EXERCISE OBJECTIVE: An exact copy is needed of each line from the one including "e3, AX.X, ALU.add)" through the last line of the entries, both ends counted, with nothing added.

Data extracted from a collection
-- Opening Marker --

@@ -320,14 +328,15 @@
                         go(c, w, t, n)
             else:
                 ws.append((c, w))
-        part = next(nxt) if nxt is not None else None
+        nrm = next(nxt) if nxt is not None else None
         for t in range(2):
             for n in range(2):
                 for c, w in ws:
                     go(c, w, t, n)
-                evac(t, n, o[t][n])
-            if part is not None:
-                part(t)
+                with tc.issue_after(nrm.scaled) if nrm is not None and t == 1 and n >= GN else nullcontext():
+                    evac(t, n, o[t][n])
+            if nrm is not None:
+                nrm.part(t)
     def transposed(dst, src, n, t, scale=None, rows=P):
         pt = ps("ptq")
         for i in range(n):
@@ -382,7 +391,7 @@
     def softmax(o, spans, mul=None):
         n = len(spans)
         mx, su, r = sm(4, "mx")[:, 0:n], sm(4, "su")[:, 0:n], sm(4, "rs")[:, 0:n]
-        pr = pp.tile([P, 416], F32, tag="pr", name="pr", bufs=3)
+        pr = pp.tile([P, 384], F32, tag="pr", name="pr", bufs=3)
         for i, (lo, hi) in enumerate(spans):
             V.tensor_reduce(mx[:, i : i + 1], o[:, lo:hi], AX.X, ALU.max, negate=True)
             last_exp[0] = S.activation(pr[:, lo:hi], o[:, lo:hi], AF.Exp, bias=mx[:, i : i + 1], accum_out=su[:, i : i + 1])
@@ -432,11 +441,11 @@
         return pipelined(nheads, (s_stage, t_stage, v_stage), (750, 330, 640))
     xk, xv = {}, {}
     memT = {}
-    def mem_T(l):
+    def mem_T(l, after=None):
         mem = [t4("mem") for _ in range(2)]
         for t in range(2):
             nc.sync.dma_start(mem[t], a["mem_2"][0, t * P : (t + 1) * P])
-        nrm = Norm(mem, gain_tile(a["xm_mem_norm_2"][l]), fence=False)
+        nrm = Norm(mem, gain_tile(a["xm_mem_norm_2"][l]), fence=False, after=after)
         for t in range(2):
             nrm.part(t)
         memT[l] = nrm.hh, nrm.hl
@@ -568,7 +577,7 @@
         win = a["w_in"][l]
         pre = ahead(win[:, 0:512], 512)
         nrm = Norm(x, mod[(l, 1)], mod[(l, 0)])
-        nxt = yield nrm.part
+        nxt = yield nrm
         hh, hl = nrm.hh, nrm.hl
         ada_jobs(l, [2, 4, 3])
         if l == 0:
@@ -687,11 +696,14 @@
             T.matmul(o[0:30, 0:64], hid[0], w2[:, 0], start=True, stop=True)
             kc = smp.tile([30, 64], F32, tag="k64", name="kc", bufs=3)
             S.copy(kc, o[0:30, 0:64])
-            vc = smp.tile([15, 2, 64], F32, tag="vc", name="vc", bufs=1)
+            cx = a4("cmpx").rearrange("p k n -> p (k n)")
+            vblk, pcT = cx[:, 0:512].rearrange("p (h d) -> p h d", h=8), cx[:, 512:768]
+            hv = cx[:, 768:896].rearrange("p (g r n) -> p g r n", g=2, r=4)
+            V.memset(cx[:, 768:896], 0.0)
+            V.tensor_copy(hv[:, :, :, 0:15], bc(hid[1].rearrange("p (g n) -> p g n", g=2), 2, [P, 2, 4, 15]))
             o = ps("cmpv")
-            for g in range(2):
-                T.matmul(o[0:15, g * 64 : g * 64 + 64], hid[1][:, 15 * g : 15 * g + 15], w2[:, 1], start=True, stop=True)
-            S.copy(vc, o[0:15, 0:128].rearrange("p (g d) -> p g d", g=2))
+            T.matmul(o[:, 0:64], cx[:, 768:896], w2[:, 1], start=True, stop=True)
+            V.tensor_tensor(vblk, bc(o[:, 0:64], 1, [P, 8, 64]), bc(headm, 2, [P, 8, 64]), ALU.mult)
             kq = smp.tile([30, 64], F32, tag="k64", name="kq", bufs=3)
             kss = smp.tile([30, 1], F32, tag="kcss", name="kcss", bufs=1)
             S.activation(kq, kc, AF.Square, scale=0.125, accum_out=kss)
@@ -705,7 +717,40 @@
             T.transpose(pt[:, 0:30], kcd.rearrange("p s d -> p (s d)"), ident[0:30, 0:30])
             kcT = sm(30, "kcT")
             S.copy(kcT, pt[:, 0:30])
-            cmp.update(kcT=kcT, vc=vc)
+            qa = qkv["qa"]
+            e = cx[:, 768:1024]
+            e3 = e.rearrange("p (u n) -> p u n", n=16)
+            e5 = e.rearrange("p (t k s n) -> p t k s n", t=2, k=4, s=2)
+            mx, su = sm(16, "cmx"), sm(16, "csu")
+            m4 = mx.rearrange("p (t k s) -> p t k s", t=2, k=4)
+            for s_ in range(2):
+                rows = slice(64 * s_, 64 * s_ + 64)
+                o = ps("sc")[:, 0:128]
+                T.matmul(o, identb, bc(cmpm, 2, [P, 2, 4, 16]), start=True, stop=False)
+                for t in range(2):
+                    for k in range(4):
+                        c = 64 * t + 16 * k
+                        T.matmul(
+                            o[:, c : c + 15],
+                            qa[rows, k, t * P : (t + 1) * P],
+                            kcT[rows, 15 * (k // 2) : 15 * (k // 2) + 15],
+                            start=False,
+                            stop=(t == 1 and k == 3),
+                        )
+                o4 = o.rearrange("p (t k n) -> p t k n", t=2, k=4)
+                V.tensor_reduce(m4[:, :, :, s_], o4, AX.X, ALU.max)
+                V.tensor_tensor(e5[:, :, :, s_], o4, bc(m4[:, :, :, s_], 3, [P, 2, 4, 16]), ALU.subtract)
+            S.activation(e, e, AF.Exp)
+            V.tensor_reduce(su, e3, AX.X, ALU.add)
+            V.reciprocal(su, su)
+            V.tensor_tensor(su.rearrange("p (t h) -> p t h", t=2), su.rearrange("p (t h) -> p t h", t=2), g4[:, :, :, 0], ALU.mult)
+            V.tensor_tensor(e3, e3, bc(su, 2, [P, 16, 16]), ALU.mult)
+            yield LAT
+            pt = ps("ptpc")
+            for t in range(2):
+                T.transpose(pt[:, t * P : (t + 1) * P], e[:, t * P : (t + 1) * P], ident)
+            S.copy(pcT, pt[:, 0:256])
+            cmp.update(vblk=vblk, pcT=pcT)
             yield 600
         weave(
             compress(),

-- Closing Marker --

ANSWER TO THIS PROBLEM:
+            V.tensor_reduce(su, e3, AX.X, ALU.add)
+            V.reciprocal(su, su)
+            V.tensor_tensor(su.rearrange("p (t h) -> p t h", t=2), su.rearrange("p (t h) -> p t h", t=2), g4[:, :, :, 0], ALU.mult)
+            V.tensor_tensor(e3, e3, bc(su, 2, [P, 16, 16]), ALU.mult)
+            yield LAT
+            pt = ps("ptpc")
+            for t in range(2):
+                T.transpose(pt[:, t * P : (t + 1) * P], e[:, t * P : (t + 1) * P], ident)
+            S.copy(pcT, pt[:, 0:256])
+            cmp.update(vblk=vblk, pcT=pcT)
             yield 600
         weave(
             compress(),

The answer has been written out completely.